BEGIN TASK DATA
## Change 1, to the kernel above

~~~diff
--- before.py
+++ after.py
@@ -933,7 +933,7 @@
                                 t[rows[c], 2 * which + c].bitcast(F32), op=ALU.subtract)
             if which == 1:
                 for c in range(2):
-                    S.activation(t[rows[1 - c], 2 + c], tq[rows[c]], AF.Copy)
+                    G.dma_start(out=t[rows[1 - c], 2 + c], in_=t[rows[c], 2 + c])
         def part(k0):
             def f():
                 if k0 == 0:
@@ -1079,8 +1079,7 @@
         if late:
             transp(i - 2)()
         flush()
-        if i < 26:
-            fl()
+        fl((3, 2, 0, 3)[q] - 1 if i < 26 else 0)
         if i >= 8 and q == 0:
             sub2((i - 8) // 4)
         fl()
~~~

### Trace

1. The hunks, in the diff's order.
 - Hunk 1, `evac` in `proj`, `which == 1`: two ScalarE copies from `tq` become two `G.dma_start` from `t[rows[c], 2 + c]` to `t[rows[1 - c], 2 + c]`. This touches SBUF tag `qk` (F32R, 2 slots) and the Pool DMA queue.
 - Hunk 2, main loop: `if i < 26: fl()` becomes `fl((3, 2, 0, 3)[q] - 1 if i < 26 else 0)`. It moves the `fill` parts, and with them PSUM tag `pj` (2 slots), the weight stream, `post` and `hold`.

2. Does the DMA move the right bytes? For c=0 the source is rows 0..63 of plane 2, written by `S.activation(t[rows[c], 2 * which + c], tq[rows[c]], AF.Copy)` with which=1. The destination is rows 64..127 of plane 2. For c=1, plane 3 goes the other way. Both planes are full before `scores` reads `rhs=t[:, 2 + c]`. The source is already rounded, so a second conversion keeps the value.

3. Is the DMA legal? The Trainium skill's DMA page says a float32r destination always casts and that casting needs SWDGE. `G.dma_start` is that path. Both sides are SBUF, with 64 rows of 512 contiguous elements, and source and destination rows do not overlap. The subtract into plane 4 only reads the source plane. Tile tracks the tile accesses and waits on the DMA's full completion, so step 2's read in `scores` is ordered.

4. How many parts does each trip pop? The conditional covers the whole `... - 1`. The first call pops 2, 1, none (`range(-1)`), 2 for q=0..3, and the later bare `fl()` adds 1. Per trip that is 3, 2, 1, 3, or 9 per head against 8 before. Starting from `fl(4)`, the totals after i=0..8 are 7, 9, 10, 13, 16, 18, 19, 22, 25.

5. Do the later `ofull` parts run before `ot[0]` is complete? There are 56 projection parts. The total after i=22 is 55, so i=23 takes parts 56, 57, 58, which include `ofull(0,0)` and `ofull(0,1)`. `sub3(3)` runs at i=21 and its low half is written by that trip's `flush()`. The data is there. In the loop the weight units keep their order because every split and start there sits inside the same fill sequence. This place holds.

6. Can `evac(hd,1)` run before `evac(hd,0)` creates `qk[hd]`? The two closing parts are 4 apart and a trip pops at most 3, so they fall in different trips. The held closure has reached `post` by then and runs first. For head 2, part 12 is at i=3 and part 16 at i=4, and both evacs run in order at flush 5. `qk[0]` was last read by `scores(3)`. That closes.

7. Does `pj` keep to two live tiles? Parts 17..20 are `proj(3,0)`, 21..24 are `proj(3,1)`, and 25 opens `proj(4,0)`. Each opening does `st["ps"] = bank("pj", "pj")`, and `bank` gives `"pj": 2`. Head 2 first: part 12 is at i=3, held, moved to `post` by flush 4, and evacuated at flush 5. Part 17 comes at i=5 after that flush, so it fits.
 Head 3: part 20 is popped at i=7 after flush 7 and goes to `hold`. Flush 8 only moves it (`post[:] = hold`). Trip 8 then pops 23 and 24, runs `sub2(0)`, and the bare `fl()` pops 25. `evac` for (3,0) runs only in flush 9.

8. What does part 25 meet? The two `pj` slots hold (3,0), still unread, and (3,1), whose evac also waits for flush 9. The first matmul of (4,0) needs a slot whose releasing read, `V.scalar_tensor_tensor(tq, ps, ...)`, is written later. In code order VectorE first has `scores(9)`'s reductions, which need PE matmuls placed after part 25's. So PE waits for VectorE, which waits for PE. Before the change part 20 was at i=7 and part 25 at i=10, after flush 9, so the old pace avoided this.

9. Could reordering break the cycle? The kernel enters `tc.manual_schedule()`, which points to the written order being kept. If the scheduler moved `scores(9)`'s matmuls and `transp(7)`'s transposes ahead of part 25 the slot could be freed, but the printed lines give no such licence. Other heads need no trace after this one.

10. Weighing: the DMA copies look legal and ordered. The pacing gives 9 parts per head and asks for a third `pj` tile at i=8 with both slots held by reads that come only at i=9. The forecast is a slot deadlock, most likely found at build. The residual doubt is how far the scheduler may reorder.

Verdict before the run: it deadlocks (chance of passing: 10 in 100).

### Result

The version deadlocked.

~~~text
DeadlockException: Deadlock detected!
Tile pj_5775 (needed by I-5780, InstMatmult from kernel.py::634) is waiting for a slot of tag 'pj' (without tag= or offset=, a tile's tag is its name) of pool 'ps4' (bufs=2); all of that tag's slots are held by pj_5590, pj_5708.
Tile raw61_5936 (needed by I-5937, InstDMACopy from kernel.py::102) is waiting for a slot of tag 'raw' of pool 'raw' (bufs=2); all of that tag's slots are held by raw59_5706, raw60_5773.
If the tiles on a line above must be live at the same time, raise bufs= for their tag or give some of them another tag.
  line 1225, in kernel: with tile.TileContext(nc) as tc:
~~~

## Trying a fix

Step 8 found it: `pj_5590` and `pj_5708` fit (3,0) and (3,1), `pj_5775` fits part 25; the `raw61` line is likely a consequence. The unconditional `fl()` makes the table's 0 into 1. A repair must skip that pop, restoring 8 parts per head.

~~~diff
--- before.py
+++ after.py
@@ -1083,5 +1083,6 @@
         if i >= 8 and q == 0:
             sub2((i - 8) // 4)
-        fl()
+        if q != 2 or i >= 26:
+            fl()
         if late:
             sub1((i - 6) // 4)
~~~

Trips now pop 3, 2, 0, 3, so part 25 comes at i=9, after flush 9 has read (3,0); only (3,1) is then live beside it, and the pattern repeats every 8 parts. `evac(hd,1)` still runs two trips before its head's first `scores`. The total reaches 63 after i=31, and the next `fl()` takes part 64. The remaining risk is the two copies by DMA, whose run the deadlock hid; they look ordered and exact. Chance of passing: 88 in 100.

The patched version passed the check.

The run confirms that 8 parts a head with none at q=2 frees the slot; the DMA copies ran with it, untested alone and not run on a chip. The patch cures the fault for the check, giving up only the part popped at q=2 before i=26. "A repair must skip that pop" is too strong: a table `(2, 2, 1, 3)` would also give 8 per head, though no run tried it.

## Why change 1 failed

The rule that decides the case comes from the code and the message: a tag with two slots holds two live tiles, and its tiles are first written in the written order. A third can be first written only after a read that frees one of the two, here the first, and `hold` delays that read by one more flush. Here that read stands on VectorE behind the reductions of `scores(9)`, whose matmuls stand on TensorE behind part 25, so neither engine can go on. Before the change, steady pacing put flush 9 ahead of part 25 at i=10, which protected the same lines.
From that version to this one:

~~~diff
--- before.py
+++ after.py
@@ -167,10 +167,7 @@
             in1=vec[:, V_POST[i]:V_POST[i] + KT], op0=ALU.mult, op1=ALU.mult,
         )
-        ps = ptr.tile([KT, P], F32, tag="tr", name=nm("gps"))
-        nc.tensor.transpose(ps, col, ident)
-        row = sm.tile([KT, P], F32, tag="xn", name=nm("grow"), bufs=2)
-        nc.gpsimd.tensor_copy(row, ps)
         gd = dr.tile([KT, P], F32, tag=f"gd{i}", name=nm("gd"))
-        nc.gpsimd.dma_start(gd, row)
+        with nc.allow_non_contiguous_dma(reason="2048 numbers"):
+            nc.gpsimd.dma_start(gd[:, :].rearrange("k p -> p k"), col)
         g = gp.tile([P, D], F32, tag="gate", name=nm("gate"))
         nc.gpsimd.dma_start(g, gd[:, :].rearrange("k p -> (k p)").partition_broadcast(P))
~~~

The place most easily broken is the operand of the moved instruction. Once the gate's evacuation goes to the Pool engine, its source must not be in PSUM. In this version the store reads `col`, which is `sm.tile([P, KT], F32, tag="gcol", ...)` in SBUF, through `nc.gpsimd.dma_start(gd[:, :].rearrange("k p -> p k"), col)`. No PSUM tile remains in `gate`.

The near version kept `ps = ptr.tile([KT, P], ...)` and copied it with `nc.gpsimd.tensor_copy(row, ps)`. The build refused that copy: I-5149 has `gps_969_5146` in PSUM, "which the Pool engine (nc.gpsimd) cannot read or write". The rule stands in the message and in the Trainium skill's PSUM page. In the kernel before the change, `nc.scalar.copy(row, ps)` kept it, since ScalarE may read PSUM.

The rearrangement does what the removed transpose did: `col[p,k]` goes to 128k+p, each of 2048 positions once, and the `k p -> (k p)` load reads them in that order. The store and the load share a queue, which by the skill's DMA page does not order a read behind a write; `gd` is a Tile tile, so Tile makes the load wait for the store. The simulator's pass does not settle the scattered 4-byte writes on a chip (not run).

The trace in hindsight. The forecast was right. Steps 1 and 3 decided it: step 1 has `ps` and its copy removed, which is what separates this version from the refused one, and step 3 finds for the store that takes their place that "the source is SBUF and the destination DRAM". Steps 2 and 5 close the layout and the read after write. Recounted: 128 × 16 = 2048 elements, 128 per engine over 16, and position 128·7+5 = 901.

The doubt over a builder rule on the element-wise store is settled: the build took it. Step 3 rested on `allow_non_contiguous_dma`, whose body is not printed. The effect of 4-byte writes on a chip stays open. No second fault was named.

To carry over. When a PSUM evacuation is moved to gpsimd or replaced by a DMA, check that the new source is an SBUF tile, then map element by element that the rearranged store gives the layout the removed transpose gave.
END TASK DATA
▶ PROBLEM TO SOLVE:
Please write out exactly the lines from the start of the data through the line that contains "1. The hunks, in the diff's order.", both ends included, and nothing else.

▶ EXERCISE SOLUTION:
## Change 1, to the kernel above

~~~diff
--- before.py
+++ after.py
@@ -933,7 +933,7 @@
                                 t[rows[c], 2 * which + c].bitcast(F32), op=ALU.subtract)
             if which == 1:
                 for c in range(2):
-                    S.activation(t[rows[1 - c], 2 + c], tq[rows[c]], AF.Copy)
+                    G.dma_start(out=t[rows[1 - c], 2 + c], in_=t[rows[c], 2 + c])
         def part(k0):
             def f():
                 if k0 == 0:
@@ -1079,8 +1079,7 @@
         if late:
             transp(i - 2)()
         flush()
-        if i < 26:
-            fl()
+        fl((3, 2, 0, 3)[q] - 1 if i < 26 else 0)
         if i >= 8 and q == 0:
             sub2((i - 8) // 4)
         fl()
~~~

### Trace

1. The hunks, in the diff's order.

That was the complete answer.